Work instructions: When you reach the line with "Is there another" in the data below, begin printing lines exactly, and stop once the line with "2 × 8 yields." has been printed.

Saved data entries
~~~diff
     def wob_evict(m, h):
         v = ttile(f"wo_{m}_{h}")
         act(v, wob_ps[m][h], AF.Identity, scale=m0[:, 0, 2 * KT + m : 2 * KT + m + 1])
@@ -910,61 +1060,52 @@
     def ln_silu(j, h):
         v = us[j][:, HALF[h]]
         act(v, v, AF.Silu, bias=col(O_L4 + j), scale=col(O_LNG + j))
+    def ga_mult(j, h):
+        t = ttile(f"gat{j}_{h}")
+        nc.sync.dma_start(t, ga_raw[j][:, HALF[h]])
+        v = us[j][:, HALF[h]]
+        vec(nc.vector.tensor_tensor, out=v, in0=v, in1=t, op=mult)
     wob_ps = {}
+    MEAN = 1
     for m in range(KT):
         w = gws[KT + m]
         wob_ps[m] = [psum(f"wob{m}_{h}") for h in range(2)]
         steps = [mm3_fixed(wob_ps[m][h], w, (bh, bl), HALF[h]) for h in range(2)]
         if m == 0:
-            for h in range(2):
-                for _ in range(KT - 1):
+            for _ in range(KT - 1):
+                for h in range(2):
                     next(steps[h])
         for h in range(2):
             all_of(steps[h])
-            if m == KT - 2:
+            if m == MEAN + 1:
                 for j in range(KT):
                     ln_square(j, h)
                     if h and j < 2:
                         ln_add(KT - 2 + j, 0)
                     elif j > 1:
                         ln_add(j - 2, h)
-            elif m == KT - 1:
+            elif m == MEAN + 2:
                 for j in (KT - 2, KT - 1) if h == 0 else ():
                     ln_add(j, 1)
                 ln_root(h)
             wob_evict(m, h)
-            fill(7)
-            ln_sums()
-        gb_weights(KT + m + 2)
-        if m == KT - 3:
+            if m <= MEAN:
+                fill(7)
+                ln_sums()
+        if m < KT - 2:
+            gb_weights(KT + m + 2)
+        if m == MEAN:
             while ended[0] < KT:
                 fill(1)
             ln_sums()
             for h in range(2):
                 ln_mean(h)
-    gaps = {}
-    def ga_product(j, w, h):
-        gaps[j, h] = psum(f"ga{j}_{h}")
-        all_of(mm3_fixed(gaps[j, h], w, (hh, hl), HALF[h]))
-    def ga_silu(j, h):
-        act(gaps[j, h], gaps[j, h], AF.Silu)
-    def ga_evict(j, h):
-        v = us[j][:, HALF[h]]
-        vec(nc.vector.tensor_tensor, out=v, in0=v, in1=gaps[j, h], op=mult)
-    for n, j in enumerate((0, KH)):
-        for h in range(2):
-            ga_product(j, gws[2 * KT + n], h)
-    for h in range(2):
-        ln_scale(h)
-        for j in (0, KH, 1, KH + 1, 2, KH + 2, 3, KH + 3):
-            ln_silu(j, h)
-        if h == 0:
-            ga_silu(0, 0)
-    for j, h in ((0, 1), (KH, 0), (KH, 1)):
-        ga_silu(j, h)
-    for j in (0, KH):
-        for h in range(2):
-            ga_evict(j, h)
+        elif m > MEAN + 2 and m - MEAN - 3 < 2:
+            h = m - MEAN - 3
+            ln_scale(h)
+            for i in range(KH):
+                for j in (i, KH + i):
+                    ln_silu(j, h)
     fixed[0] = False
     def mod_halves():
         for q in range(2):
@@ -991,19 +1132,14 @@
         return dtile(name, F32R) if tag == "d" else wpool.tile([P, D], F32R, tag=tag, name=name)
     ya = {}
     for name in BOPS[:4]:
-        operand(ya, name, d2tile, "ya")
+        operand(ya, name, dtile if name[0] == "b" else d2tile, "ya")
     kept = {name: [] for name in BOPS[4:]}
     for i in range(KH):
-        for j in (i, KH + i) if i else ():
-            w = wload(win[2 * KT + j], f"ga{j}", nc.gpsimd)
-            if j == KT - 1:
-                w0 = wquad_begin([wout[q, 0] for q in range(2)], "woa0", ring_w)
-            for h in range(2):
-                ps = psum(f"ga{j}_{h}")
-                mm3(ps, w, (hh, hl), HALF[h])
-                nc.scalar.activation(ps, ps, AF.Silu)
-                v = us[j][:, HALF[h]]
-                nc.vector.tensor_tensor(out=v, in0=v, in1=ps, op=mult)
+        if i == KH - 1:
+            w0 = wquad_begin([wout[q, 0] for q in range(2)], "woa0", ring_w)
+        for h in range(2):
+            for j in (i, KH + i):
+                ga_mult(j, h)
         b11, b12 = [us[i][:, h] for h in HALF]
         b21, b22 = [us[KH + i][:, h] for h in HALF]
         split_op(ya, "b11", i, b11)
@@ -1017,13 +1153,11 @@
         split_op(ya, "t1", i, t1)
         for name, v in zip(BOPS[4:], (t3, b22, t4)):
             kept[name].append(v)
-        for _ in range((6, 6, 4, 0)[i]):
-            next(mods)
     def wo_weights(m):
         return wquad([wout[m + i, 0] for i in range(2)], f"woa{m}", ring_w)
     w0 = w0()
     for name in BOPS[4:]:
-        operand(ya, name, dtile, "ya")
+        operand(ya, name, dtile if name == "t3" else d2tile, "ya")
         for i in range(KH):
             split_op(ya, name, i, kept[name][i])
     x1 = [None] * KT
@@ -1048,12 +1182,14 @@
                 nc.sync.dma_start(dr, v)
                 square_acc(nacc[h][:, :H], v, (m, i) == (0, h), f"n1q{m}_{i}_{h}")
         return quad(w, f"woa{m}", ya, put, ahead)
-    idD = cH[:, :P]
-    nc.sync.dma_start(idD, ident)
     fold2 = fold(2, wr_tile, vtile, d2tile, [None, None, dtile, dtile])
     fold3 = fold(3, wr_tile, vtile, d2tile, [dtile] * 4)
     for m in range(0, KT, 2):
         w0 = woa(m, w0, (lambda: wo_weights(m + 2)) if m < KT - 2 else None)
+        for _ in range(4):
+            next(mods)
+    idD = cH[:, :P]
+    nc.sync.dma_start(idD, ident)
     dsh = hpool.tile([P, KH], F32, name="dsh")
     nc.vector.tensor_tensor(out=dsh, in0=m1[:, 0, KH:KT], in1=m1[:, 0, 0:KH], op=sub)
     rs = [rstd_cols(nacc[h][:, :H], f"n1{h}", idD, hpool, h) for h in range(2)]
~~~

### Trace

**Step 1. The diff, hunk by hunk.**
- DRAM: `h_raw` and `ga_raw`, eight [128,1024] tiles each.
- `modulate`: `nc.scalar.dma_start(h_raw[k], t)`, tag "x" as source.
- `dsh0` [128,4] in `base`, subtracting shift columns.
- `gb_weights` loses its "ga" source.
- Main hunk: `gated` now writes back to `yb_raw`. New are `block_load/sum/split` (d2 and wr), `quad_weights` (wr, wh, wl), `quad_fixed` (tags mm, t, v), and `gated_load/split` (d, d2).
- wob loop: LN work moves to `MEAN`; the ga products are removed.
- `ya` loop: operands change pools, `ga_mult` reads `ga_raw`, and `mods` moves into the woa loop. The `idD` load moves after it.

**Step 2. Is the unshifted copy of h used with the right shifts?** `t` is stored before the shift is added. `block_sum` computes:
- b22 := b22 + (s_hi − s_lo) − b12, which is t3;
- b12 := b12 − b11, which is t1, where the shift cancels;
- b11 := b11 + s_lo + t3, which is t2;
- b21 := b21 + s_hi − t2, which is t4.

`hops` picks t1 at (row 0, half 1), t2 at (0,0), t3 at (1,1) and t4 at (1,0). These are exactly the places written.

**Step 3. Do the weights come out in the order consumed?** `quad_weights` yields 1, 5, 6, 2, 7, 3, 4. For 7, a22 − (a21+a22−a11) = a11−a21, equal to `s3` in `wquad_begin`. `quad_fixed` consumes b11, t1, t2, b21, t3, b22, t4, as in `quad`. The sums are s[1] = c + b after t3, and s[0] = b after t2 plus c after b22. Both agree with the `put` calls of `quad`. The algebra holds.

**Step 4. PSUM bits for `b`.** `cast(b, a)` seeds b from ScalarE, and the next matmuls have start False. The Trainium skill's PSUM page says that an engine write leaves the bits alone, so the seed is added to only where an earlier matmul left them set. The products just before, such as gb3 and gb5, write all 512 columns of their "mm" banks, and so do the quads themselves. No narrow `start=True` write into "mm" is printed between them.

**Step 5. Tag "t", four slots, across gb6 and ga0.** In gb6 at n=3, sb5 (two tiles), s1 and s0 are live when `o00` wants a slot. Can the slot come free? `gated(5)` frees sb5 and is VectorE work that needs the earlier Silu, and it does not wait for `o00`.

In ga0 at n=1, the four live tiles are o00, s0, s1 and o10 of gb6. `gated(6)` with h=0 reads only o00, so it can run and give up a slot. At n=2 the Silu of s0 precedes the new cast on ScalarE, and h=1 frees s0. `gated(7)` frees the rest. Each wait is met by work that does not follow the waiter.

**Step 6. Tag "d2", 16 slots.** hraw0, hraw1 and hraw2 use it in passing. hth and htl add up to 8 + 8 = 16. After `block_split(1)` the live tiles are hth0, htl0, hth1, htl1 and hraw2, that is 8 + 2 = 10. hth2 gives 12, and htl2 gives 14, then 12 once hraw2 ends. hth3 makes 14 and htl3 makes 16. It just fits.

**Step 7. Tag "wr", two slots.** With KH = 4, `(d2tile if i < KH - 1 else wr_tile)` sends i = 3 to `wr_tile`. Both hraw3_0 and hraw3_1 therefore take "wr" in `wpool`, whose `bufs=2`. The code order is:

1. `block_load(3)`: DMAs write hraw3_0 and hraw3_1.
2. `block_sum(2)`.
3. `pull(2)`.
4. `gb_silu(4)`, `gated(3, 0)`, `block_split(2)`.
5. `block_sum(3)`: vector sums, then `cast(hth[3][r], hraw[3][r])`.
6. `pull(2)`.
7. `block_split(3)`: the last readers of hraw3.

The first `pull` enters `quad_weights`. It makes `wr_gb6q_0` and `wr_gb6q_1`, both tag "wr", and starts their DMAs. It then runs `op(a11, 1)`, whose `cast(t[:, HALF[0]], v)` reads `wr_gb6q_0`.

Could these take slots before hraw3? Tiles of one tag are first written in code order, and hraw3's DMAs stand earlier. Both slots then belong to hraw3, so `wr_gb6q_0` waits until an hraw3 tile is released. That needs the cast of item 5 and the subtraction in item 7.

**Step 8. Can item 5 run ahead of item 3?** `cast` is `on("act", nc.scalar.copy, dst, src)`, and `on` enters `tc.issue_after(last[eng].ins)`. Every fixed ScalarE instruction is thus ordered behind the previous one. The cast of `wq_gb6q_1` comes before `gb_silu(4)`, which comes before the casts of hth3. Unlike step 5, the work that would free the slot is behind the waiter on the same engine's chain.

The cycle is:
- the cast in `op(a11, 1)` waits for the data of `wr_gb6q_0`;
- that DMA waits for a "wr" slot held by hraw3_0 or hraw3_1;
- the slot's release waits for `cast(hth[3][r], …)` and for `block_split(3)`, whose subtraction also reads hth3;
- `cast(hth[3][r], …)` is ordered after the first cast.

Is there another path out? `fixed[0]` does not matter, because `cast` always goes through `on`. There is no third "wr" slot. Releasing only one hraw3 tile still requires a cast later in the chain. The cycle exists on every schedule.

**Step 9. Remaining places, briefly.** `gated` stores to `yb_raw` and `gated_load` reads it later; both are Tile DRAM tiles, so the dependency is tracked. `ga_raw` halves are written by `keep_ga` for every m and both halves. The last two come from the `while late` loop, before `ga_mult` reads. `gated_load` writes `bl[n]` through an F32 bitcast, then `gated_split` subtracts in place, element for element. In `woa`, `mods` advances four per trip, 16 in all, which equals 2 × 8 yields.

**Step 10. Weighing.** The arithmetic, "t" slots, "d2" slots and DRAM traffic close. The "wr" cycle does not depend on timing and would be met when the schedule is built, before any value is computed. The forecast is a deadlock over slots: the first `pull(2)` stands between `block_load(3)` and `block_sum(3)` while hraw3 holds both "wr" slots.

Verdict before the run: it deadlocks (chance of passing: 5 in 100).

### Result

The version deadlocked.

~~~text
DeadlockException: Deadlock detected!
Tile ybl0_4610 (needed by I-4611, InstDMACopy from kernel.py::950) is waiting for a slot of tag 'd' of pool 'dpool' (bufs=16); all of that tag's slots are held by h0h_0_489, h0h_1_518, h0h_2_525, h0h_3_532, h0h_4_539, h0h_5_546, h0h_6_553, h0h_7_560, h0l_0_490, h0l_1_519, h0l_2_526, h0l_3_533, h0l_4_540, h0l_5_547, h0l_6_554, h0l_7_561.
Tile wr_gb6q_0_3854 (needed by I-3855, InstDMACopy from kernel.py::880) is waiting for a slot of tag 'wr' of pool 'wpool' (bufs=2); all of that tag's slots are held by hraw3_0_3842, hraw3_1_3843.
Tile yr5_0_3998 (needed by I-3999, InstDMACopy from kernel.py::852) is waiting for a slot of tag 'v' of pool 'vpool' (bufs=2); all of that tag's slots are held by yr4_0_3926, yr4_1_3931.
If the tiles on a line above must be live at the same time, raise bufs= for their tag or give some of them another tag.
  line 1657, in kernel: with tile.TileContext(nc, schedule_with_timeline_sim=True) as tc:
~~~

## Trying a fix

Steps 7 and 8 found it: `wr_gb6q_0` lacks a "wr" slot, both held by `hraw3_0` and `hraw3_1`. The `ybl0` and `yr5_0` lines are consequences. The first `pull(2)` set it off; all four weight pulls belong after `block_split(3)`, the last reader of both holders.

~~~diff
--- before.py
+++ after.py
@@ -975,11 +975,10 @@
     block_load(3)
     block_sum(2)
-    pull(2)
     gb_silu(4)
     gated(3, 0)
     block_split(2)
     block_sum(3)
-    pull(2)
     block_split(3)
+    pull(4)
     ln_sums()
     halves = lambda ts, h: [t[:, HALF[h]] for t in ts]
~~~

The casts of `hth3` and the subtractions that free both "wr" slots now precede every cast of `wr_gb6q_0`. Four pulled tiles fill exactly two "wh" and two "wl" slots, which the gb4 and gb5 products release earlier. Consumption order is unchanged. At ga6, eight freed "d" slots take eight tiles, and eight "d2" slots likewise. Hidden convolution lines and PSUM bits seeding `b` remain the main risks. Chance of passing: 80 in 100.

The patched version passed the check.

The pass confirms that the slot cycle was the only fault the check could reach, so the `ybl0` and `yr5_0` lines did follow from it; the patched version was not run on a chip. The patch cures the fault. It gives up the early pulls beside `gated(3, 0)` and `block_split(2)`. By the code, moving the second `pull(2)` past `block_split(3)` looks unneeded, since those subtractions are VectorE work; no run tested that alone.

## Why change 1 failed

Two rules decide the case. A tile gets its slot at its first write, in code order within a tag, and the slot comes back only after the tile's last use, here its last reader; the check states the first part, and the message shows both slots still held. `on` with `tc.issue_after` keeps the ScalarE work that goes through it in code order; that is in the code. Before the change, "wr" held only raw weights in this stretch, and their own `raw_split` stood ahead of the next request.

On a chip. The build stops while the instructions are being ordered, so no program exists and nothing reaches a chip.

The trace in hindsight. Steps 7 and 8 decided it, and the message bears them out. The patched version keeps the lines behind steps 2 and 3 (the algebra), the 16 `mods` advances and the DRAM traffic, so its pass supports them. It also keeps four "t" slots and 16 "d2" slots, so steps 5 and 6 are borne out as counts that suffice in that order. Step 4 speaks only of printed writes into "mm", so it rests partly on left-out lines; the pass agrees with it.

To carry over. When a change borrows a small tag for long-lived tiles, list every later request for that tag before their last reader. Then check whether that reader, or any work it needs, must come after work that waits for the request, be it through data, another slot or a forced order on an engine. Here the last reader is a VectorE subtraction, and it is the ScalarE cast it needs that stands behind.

Exercise response:
Is there another path out? `fixed[0]` does not matter, because `cast` always goes through `on`. There is no third "wr" slot. Releasing only one hraw3 tile still requires a cast later in the chain. The cycle exists on every schedule.

**Step 9. Remaining places, briefly.** `gated` stores to `yb_raw` and `gated_load` reads it later; both are Tile DRAM tiles, so the dependency is tracked. `ga_raw` halves are written by `keep_ga` for every m and both halves. The last two come from the `while late` loop, before `ga_mult` reads. `gated_load` writes `bl[n]` through an F32 bitcast, then `gated_split` subtracts in place, element for element. In `woa`, `mods` advances four per trip, 16 in all, which equals 2 × 8 yields.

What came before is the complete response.